*** Data in this exercise Section Begins ***

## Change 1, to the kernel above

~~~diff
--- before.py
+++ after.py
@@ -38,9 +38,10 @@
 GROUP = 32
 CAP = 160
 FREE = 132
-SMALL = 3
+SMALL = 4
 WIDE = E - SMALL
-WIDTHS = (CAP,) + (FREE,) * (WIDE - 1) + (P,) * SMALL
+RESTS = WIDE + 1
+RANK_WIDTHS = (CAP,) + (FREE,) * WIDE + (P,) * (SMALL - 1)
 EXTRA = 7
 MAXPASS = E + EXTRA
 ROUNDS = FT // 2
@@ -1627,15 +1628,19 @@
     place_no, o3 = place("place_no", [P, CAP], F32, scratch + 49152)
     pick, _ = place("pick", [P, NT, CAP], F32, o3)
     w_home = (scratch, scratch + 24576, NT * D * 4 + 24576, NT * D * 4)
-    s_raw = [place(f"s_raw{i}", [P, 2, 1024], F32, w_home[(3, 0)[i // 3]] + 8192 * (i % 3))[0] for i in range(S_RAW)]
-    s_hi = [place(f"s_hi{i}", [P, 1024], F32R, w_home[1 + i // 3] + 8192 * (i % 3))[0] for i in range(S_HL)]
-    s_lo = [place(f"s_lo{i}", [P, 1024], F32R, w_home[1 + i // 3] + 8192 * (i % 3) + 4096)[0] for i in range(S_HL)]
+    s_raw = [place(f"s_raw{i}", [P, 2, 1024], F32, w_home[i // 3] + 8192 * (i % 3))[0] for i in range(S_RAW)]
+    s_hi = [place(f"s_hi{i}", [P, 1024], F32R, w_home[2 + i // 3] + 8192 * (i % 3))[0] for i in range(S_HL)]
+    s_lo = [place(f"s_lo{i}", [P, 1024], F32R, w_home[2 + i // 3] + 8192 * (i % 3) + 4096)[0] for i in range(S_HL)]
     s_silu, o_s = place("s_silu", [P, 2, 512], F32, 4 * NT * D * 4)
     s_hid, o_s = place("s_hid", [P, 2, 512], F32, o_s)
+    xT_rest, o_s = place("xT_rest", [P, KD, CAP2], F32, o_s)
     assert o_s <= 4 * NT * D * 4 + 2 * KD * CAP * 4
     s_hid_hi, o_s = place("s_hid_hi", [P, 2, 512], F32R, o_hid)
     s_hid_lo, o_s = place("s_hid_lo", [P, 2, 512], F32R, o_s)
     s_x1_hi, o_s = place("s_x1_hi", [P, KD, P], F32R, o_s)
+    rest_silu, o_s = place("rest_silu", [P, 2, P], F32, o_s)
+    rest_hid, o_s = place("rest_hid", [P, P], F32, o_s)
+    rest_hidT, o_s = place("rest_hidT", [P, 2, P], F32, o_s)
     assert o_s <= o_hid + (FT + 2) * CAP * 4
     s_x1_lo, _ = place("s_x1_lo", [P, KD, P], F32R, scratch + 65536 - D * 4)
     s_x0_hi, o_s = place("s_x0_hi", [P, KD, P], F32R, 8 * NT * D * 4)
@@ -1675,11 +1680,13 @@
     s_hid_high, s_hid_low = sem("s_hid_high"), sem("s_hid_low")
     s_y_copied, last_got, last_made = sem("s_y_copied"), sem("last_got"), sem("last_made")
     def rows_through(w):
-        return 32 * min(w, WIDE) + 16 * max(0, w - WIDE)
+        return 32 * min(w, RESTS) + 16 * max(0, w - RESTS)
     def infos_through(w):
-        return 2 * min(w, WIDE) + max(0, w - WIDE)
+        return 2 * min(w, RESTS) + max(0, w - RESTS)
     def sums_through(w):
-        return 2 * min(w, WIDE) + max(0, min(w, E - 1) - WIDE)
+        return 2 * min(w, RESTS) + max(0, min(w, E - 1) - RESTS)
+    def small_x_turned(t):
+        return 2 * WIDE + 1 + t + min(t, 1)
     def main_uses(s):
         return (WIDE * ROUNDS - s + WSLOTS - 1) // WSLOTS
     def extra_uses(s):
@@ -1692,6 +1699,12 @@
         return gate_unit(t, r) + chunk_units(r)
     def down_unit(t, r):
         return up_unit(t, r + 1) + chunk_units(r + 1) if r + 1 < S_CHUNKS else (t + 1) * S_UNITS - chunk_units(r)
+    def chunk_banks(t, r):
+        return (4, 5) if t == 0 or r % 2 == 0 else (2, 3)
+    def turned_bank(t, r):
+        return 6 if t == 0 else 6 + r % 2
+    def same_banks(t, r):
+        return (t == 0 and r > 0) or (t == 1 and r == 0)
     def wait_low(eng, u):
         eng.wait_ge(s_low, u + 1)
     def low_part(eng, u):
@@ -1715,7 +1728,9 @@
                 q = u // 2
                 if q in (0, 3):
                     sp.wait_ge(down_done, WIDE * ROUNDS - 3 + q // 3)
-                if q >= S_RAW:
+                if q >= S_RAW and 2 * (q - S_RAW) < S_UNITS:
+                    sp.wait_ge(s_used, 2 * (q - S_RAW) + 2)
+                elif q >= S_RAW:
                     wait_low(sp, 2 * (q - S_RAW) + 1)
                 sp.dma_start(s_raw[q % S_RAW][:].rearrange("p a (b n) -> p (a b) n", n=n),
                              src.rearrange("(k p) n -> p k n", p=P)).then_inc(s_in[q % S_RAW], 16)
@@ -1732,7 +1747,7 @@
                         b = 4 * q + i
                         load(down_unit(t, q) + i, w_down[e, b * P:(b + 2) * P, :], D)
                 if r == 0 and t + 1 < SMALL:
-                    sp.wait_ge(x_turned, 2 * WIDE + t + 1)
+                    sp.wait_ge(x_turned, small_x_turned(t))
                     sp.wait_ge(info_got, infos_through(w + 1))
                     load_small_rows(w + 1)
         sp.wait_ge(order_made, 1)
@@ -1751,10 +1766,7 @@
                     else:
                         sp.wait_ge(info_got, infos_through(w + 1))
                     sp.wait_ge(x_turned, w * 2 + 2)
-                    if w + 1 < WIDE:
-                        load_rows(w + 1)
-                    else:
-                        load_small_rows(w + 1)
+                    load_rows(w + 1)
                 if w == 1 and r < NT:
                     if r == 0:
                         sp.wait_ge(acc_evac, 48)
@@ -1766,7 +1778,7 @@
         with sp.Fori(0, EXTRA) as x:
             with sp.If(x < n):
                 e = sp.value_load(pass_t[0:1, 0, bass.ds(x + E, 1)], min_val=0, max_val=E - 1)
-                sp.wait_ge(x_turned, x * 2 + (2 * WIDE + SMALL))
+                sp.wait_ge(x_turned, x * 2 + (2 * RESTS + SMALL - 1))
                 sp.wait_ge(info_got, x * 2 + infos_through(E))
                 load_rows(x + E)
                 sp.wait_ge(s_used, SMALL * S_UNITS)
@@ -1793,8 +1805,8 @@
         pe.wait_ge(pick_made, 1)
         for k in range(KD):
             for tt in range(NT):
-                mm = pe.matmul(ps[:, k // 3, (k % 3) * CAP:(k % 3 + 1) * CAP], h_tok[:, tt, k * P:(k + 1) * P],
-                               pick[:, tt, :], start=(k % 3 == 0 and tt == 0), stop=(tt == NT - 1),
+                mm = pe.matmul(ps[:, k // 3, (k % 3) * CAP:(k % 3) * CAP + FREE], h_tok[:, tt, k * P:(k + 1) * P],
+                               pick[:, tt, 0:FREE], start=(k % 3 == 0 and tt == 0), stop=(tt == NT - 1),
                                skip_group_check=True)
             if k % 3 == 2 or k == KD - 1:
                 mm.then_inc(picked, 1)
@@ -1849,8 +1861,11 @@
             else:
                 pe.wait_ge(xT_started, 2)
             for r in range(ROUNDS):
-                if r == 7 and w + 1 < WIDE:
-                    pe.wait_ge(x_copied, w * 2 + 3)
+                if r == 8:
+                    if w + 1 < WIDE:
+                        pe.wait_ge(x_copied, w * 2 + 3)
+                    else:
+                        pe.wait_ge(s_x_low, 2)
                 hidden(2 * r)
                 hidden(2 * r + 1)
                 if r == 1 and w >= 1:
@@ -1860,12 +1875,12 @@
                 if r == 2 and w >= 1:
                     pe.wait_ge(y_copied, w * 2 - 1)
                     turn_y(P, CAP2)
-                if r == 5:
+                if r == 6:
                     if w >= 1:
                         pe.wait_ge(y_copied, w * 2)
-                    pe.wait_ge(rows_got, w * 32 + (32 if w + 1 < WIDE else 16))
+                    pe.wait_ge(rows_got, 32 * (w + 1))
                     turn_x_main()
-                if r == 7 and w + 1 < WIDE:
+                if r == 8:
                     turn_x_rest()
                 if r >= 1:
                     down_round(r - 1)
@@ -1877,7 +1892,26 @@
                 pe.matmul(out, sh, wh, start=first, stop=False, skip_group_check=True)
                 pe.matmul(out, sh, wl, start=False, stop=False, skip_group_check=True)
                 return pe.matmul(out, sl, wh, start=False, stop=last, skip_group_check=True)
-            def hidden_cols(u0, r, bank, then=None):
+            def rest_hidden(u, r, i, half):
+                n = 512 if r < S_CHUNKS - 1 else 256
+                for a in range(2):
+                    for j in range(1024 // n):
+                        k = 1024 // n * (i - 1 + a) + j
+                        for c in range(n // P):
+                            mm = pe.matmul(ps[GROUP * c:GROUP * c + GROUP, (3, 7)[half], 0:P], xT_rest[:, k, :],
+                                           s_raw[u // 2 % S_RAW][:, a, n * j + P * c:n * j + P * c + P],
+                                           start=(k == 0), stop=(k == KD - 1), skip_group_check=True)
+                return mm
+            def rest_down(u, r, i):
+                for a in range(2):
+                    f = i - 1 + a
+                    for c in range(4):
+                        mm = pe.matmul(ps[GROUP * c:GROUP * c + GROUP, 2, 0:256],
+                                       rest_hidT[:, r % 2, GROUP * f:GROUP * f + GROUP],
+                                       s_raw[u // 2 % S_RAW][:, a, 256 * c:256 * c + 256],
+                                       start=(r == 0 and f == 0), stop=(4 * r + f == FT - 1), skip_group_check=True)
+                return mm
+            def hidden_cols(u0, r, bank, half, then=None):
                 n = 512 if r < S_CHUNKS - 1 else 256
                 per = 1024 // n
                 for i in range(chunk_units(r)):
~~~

*** Data in this exercise Section Ends ***

_What you are asked to do_.
The reply should consist solely of the lines of the data, exact, from the opening line through the line with "CAP], F32, o3)", inclusive.

_Answer space_.
## Change 1, to the kernel above

~~~diff
--- before.py
+++ after.py
@@ -38,9 +38,10 @@
 GROUP = 32
 CAP = 160
 FREE = 132
-SMALL = 3
+SMALL = 4
 WIDE = E - SMALL
-WIDTHS = (CAP,) + (FREE,) * (WIDE - 1) + (P,) * SMALL
+RESTS = WIDE + 1
+RANK_WIDTHS = (CAP,) + (FREE,) * WIDE + (P,) * (SMALL - 1)
 EXTRA = 7
 MAXPASS = E + EXTRA
 ROUNDS = FT // 2
@@ -1627,15 +1628,19 @@
     place_no, o3 = place("place_no", [P, CAP], F32, scratch + 49152)
     pick, _ = place("pick", [P, NT, CAP], F32, o3)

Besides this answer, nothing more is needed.